[Source data]
++++++
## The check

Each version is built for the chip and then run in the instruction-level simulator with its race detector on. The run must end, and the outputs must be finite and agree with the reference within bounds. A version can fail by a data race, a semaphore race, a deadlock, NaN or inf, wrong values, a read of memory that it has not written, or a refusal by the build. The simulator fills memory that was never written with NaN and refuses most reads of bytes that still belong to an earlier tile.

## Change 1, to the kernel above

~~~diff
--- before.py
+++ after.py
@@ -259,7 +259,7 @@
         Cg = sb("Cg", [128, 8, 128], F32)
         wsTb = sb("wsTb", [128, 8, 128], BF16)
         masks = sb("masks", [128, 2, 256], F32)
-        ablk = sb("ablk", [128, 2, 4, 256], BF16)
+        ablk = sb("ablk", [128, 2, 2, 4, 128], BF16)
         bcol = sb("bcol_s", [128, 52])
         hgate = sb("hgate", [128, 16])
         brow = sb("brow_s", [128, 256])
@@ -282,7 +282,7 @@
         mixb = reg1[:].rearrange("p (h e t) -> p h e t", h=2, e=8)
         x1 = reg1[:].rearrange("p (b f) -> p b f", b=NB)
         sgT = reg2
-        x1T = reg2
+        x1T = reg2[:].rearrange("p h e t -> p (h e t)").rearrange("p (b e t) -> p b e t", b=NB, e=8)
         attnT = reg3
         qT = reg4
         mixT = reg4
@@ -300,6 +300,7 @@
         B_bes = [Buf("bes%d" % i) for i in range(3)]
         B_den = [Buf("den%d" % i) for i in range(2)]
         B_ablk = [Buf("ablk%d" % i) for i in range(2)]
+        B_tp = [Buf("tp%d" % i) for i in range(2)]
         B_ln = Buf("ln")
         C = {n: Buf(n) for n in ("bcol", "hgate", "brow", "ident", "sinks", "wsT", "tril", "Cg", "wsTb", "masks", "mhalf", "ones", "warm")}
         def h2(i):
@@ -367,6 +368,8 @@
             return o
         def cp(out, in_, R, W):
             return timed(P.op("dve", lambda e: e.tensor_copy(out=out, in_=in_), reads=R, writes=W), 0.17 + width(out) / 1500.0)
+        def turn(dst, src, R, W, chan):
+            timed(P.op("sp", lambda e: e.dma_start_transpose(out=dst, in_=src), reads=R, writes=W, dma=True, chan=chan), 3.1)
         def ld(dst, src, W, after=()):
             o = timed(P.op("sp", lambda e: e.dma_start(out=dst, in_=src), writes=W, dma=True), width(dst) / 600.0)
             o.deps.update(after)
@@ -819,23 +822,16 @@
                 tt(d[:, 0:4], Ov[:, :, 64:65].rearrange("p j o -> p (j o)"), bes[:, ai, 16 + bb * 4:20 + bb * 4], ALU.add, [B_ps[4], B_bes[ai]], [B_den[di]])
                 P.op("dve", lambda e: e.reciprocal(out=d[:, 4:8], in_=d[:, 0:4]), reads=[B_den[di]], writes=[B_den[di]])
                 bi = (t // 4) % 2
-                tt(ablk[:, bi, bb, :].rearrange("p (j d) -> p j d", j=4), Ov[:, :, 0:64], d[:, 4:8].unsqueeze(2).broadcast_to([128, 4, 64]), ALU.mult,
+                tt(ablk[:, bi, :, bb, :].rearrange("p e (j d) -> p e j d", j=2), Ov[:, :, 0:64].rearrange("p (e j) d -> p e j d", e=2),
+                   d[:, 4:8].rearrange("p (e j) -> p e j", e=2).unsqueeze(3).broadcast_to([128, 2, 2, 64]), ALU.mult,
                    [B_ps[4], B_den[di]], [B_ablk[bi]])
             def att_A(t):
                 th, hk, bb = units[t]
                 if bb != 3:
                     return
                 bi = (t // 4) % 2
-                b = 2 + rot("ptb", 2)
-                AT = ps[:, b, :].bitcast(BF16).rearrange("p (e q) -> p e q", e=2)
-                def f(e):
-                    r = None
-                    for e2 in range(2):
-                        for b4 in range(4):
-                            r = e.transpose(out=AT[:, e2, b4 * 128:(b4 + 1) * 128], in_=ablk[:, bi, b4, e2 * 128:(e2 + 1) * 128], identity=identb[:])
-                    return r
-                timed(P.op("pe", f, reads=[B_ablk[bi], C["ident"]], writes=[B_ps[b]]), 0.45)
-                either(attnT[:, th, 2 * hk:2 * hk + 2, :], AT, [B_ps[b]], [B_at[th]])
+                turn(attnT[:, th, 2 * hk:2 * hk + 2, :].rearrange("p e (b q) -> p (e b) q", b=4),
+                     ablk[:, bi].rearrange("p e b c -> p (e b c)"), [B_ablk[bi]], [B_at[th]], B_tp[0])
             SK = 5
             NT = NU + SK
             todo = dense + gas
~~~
++++++
■ Task item
The records above are to be repeated in full, word for word.

■ Result for this exercise
## The check

Each version is built for the chip and then run in the instruction-level simulator with its race detector on. The run must end, and the outputs must be finite and agree with the reference within bounds. A version can fail by a data race, a semaphore race, a deadlock, NaN or inf, wrong values, a read of memory that it has not written, or a refusal by the build. The simulator fills memory that was never written with NaN and refuses most reads of bytes that still belong to an earlier tile.

## Change 1, to the kernel above

~~~diff
--- before.py
+++ after.py
@@ -259,7 +259,7 @@
         Cg = sb("Cg", [128, 8, 128], F32)
         wsTb = sb("wsTb", [128, 8, 128], BF16)
         masks = sb("masks", [128, 2, 256], F32)
-        ablk = sb("ablk", [128, 2, 4, 256], BF16)
+        ablk = sb("ablk", [128, 2, 2, 4, 128], BF16)
         bcol = sb("bcol_s", [128, 52])
         hgate = sb("hgate", [128, 16])
         brow = sb("brow_s", [128, 256])
@@ -282,7 +282,7 @@
         mixb = reg1[:].rearrange("p (h e t) -> p h e t", h=2, e=8)
         x1 = reg1[:].rearrange("p (b f) -> p b f", b=NB)
         sgT = reg2
-        x1T = reg2
+        x1T = reg2[:].rearrange("p h e t -> p (h e t)").rearrange("p (b e t) -> p b e t", b=NB, e=8)
         attnT = reg3
         qT = reg4
         mixT = reg4
@@ -300,6 +300,7 @@
         B_bes = [Buf("bes%d" % i) for i in range(3)]
         B_den = [Buf("den%d" % i) for i in range(2)]
         B_ablk = [Buf("ablk%d" % i) for i in range(2)]
+        B_tp = [Buf("tp%d" % i) for i in range(2)]
         B_ln = Buf("ln")
         C = {n: Buf(n) for n in ("bcol", "hgate", "brow", "ident", "sinks", "wsT", "tril", "Cg", "wsTb", "masks", "mhalf", "ones", "warm")}
         def h2(i):
@@ -367,6 +368,8 @@
             return o
         def cp(out, in_, R, W):
             return timed(P.op("dve", lambda e: e.tensor_copy(out=out, in_=in_), reads=R, writes=W), 0.17 + width(out) / 1500.0)
+        def turn(dst, src, R, W, chan):
+            timed(P.op("sp", lambda e: e.dma_start_transpose(out=dst, in_=src), reads=R, writes=W, dma=True, chan=chan), 3.1)
         def ld(dst, src, W, after=()):
             o = timed(P.op("sp", lambda e: e.dma_start(out=dst, in_=src), writes=W, dma=True), width(dst) / 600.0)
             o.deps.update(after)
@@ -819,23 +822,16 @@
                 tt(d[:, 0:4], Ov[:, :, 64:65].rearrange("p j o -> p (j o)"), bes[:, ai, 16 + bb * 4:20 + bb * 4], ALU.add, [B_ps[4], B_bes[ai]], [B_den[di]])
                 P.op("dve", lambda e: e.reciprocal(out=d[:, 4:8], in_=d[:, 0:4]), reads=[B_den[di]], writes=[B_den[di]])
                 bi = (t // 4) % 2
-                tt(ablk[:, bi, bb, :].rearrange("p (j d) -> p j d", j=4), Ov[:, :, 0:64], d[:, 4:8].unsqueeze(2).broadcast_to([128, 4, 64]), ALU.mult,
+                tt(ablk[:, bi, :, bb, :].rearrange("p e (j d) -> p e j d", j=2), Ov[:, :, 0:64].rearrange("p (e j) d -> p e j d", e=2),
+                   d[:, 4:8].rearrange("p (e j) -> p e j", e=2).unsqueeze(3).broadcast_to([128, 2, 2, 64]), ALU.mult,
                    [B_ps[4], B_den[di]], [B_ablk[bi]])
             def att_A(t):
                 th, hk, bb = units[t]
                 if bb != 3:
                     return
                 bi = (t // 4) % 2
-                b = 2 + rot("ptb", 2)
-                AT = ps[:, b, :].bitcast(BF16).rearrange("p (e q) -> p e q", e=2)
-                def f(e):
-                    r = None
-                    for e2 in range(2):
-                        for b4 in range(4):
-                            r = e.transpose(out=AT[:, e2, b4 * 128:(b4 + 1) * 128], in_=ablk[:, bi, b4, e2 * 128:(e2 + 1) * 128], identity=identb[:])
-                    return r
-                timed(P.op("pe", f, reads=[B_ablk[bi], C["ident"]], writes=[B_ps[b]]), 0.45)
-                either(attnT[:, th, 2 * hk:2 * hk + 2, :], AT, [B_ps[b]], [B_at[th]])
+                turn(attnT[:, th, 2 * hk:2 * hk + 2, :].rearrange("p e (b q) -> p (e b) q", b=4),
+                     ablk[:, bi].rearrange("p e b c -> p (e b c)"), [B_ablk[bi]], [B_at[th]], B_tp[0])
             SK = 5
             NT = NU + SK
             todo = dense + gas
~~~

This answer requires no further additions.